Dataset excerpts:
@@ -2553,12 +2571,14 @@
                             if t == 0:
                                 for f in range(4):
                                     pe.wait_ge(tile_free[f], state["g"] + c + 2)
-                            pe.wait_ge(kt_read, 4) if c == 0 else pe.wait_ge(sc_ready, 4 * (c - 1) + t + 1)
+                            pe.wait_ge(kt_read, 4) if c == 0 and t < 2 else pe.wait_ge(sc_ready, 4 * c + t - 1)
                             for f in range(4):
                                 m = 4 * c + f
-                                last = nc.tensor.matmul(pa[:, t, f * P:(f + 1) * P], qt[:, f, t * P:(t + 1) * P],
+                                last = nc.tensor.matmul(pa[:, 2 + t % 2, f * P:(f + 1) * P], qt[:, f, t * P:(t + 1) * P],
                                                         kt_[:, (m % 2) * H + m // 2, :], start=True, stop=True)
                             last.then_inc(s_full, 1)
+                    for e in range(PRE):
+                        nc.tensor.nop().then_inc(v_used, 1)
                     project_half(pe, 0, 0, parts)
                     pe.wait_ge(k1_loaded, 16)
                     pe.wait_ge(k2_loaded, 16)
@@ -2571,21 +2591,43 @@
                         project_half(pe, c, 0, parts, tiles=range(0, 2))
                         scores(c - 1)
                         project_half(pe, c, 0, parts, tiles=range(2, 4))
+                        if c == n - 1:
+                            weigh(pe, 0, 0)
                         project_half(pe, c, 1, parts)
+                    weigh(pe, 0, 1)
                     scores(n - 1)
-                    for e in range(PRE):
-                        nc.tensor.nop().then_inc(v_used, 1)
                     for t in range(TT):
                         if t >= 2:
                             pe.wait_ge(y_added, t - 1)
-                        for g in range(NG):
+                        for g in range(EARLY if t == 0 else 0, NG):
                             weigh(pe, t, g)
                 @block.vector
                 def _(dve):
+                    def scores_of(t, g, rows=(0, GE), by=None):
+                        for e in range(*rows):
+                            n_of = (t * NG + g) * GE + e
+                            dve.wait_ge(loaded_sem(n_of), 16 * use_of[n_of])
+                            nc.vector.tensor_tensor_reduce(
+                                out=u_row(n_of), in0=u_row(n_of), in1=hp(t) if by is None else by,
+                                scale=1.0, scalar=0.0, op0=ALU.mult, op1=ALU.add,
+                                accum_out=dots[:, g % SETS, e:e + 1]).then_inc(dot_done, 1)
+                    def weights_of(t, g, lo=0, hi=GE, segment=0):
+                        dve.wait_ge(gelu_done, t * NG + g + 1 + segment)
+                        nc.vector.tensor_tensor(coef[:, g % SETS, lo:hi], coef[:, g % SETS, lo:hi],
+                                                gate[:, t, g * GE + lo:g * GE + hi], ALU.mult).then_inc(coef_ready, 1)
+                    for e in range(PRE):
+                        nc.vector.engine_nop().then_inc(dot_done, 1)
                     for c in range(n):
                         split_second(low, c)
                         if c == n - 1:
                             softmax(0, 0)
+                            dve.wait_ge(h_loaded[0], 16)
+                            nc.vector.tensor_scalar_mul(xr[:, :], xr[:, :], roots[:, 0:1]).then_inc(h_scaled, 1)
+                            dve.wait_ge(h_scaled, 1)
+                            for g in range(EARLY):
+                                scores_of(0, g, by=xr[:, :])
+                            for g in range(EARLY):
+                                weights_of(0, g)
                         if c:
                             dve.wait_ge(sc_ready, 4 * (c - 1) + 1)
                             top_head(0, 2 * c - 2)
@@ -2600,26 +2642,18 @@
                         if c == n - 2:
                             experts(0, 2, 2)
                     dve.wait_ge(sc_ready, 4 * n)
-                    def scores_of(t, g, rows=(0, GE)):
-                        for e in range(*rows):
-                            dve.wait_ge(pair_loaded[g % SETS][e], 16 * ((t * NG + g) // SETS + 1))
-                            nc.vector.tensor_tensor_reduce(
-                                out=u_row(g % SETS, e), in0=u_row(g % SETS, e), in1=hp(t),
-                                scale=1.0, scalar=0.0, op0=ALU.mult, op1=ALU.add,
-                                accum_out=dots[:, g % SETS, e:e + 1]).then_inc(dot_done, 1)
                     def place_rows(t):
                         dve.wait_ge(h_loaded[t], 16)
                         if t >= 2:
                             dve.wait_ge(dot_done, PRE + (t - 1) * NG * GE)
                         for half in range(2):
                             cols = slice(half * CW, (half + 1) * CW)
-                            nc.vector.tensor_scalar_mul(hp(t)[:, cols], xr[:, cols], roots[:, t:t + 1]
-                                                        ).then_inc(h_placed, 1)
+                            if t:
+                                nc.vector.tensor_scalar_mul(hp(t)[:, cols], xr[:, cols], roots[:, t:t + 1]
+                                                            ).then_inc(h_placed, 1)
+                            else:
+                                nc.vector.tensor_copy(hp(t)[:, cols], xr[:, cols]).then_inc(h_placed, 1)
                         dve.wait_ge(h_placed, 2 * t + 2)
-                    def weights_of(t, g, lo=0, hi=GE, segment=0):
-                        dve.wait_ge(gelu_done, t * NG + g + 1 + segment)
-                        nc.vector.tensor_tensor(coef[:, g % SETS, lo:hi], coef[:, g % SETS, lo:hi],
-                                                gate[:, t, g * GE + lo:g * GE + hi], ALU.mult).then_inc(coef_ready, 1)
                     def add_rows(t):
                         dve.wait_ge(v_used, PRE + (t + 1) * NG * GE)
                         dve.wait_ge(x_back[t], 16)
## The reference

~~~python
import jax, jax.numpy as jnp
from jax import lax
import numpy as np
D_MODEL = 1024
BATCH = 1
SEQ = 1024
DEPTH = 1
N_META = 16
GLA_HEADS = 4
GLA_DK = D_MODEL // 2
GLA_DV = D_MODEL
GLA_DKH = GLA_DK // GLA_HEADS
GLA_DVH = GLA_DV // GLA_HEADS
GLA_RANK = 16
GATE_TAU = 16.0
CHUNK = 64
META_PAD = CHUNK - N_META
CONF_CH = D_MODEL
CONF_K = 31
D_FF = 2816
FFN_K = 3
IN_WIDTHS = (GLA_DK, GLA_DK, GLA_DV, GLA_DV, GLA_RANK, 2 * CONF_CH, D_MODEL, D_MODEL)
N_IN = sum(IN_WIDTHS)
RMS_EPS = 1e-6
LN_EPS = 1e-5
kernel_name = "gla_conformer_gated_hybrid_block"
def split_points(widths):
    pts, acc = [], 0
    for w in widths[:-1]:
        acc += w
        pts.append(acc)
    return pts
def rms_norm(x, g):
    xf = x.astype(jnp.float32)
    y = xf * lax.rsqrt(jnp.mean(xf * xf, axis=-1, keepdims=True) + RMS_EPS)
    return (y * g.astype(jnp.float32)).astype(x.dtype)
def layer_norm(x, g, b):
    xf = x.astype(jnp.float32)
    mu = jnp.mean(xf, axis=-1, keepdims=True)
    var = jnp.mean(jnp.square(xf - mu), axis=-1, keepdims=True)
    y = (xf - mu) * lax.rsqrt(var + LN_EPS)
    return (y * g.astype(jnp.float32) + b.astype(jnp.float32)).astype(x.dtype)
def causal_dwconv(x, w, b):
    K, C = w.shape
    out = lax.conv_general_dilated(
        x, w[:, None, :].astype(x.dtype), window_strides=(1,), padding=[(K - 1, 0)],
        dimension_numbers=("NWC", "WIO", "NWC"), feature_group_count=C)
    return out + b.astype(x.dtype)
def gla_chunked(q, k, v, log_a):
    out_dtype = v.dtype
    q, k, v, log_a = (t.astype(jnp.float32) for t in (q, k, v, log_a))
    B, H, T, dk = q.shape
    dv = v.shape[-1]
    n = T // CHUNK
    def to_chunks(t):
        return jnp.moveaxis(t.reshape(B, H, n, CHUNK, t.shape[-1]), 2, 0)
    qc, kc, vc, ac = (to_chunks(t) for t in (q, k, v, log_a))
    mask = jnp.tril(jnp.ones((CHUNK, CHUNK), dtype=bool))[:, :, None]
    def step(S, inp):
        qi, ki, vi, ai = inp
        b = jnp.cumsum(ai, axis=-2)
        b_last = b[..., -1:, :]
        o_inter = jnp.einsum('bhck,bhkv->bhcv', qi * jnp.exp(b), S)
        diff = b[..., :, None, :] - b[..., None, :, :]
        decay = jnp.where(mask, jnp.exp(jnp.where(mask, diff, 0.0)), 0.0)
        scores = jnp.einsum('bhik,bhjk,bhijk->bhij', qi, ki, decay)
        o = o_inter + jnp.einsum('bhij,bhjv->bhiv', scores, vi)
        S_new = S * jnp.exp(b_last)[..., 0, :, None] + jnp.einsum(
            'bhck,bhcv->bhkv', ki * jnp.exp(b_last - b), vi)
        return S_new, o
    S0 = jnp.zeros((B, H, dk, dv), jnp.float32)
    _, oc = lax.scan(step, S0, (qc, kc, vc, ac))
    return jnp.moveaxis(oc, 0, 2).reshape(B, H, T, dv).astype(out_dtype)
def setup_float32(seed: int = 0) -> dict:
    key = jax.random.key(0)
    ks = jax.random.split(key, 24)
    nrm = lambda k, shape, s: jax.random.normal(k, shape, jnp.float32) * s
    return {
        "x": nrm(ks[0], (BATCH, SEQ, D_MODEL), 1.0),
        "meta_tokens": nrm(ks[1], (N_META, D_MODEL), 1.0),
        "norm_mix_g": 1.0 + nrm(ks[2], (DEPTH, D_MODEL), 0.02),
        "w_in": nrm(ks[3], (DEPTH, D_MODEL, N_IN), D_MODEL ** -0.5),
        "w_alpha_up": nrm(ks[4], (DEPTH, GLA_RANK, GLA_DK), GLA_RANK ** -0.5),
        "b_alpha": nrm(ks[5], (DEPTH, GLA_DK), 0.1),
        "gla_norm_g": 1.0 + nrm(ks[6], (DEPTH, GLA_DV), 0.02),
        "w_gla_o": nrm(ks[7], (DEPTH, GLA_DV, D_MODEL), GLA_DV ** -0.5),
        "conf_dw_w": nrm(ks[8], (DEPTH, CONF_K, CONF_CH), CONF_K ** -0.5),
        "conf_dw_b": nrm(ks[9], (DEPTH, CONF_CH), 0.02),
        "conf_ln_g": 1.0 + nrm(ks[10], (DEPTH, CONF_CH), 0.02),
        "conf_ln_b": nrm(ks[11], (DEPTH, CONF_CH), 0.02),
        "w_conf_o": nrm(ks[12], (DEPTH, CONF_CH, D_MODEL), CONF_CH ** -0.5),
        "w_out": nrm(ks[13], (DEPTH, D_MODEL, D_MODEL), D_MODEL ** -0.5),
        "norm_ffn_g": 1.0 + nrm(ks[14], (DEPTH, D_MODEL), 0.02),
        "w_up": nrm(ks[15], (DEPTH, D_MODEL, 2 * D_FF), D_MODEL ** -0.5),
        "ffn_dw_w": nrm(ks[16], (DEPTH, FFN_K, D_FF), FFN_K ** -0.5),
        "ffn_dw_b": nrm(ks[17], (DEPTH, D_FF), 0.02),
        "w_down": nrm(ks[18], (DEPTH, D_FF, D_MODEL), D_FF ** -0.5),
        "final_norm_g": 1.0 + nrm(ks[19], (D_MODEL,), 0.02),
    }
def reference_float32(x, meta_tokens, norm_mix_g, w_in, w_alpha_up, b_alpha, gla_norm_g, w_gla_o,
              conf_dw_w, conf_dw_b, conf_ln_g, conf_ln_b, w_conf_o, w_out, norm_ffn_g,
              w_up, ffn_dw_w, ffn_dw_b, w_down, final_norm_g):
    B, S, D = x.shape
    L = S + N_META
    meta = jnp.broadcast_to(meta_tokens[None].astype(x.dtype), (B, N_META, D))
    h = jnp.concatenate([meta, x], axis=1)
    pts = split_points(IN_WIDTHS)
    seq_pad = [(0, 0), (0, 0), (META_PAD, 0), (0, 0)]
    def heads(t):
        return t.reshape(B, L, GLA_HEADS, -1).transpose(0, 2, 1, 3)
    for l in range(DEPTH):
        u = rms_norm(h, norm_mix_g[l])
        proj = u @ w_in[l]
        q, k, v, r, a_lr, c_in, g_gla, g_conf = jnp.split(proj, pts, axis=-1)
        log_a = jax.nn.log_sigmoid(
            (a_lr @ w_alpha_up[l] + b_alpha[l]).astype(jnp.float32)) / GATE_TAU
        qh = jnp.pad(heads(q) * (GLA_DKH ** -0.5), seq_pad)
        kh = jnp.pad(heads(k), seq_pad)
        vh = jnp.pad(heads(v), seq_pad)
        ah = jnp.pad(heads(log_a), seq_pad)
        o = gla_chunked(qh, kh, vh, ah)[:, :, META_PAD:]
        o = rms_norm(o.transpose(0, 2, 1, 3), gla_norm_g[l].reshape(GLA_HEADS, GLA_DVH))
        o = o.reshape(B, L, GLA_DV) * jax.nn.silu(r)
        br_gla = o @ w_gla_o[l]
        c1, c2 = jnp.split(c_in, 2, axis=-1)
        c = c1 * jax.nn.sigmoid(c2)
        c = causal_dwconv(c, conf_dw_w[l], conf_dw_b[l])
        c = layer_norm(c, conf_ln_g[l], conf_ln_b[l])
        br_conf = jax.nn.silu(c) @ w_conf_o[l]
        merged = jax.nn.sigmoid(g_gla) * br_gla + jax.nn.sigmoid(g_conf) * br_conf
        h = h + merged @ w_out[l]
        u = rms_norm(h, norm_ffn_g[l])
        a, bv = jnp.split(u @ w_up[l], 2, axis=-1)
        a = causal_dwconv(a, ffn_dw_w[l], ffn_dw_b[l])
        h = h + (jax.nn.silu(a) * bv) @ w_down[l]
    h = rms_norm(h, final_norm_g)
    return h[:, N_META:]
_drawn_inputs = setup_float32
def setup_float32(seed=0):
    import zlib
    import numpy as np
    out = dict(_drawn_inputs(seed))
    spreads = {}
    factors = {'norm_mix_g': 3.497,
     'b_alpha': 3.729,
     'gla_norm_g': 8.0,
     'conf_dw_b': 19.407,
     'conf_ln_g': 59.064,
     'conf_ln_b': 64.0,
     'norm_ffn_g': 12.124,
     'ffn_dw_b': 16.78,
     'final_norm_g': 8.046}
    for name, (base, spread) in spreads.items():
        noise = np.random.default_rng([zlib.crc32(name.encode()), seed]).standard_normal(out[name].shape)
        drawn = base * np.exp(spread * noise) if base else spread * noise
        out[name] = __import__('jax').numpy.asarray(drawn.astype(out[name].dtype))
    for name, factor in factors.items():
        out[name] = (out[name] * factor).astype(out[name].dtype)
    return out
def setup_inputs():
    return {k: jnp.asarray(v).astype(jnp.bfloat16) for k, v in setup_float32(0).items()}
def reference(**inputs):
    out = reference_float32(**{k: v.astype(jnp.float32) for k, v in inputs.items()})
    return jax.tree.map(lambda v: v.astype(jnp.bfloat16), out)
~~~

> [Task requirements]:
Reproduce exactly the entries above, limited to the lines from the one with "pts = split_points(IN_WIDTHS)" through the one with "o = gla_chunked(qh, kh, vh, ah)[:, :, META_PAD:]", both included.

> [Exercise result]:
    pts = split_points(IN_WIDTHS)
    seq_pad = [(0, 0), (0, 0), (META_PAD, 0), (0, 0)]
    def heads(t):
        return t.reshape(B, L, GLA_HEADS, -1).transpose(0, 2, 1, 3)
    for l in range(DEPTH):
        u = rms_norm(h, norm_mix_g[l])
        proj = u @ w_in[l]
        q, k, v, r, a_lr, c_in, g_gla, g_conf = jnp.split(proj, pts, axis=-1)
        log_a = jax.nn.log_sigmoid(
            (a_lr @ w_alpha_up[l] + b_alpha[l]).astype(jnp.float32)) / GATE_TAU
        qh = jnp.pad(heads(q) * (GLA_DKH ** -0.5), seq_pad)
        kh = jnp.pad(heads(k), seq_pad)
        vh = jnp.pad(heads(v), seq_pad)
        ah = jnp.pad(heads(log_a), seq_pad)
        o = gla_chunked(qh, kh, vh, ah)[:, :, META_PAD:]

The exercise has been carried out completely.